• _Available records_
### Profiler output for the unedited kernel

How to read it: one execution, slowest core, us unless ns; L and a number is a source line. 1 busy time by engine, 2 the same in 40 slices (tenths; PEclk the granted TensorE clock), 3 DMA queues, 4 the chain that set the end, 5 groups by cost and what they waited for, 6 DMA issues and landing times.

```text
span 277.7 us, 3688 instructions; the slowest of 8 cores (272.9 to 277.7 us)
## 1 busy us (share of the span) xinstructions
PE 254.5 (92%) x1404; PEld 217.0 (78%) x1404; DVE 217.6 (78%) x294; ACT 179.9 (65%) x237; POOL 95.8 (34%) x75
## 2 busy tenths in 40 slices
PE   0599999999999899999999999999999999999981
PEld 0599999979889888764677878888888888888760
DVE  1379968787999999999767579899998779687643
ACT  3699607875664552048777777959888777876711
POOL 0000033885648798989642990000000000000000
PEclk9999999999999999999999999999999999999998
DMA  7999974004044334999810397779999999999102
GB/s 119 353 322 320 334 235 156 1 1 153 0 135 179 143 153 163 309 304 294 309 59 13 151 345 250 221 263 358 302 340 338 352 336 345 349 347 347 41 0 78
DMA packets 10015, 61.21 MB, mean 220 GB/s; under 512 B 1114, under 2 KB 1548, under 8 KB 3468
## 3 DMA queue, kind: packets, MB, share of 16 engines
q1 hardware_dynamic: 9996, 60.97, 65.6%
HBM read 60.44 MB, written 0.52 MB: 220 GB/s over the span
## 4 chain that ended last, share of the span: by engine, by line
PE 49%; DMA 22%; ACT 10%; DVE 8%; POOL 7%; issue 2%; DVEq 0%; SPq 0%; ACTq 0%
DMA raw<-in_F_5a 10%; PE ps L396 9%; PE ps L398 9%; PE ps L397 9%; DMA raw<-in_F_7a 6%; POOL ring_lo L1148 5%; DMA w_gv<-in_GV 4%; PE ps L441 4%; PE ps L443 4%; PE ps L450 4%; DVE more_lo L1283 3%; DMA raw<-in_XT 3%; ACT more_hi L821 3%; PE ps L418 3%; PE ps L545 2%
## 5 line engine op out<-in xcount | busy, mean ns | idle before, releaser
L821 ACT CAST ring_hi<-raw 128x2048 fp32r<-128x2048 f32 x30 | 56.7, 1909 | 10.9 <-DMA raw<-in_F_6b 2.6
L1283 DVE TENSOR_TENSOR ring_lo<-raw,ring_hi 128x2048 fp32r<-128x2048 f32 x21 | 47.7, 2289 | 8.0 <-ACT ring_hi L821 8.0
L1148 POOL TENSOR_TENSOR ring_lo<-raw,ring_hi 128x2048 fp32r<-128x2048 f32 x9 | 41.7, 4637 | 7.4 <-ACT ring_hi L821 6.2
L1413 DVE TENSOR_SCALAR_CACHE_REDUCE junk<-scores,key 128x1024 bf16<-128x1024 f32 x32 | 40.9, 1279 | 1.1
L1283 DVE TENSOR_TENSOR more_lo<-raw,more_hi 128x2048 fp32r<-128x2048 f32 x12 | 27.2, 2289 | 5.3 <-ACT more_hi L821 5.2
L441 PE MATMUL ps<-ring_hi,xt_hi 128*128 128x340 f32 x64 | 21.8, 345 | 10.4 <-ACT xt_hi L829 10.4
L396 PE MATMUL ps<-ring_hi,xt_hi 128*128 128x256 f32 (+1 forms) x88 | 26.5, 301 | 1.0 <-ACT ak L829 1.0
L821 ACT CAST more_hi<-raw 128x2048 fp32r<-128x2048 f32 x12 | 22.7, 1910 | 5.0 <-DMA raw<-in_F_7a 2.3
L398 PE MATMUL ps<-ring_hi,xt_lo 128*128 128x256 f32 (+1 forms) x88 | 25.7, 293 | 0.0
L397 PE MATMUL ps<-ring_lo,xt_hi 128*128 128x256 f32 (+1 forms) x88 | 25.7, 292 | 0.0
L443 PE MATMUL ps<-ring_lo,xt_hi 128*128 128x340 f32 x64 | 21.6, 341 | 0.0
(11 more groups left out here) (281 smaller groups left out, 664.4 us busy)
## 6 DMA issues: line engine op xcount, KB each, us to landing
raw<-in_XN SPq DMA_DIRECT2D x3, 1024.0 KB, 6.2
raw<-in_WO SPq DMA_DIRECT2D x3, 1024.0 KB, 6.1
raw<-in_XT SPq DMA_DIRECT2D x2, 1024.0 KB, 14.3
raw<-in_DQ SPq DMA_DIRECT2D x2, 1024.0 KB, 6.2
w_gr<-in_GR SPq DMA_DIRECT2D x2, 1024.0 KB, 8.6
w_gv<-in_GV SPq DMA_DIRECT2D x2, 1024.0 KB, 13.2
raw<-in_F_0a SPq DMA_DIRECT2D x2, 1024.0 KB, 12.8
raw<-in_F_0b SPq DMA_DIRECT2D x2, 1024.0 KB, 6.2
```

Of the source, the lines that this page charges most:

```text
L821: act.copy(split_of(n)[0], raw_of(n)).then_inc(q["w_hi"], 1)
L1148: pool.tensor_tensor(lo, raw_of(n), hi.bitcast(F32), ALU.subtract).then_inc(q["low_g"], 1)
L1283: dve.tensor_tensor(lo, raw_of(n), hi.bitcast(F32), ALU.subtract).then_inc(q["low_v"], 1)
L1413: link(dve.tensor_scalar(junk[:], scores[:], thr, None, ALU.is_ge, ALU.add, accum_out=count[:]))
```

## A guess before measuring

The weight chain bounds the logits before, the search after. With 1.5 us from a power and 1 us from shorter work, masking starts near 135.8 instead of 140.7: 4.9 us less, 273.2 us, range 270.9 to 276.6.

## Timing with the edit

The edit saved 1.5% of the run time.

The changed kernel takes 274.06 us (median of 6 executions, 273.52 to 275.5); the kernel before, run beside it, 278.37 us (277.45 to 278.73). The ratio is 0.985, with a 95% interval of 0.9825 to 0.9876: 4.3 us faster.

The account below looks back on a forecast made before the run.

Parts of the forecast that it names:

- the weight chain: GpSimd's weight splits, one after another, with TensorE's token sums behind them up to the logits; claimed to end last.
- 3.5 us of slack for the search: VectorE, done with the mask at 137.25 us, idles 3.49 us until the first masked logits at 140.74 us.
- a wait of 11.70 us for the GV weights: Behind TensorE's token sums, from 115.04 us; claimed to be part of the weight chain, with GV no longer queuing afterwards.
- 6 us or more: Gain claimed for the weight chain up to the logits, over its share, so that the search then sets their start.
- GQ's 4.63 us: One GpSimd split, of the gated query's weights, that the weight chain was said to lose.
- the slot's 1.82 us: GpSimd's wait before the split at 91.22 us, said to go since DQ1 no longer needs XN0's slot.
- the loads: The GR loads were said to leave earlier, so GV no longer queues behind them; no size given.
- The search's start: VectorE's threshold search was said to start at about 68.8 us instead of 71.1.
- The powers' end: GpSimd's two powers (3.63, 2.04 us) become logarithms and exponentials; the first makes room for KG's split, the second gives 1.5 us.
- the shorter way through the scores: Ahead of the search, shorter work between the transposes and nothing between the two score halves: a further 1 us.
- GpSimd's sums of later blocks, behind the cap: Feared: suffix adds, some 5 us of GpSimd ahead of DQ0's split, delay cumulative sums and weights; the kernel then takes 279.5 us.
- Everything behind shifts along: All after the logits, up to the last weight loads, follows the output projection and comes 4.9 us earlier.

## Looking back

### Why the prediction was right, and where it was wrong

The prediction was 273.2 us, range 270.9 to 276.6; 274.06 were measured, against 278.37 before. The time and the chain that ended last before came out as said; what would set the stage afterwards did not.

• _Exercise_
Take every line from the records that holds "span" and copy it down.

• _Output of the task_
span 277.7 us, 3688 instructions; the slowest of 8 cores (272.9 to 277.7 us)
## 1 busy us (share of the span) xinstructions
HBM read 60.44 MB, written 0.52 MB: 220 GB/s over the span
## 4 chain that ended last, share of the span: by engine, by line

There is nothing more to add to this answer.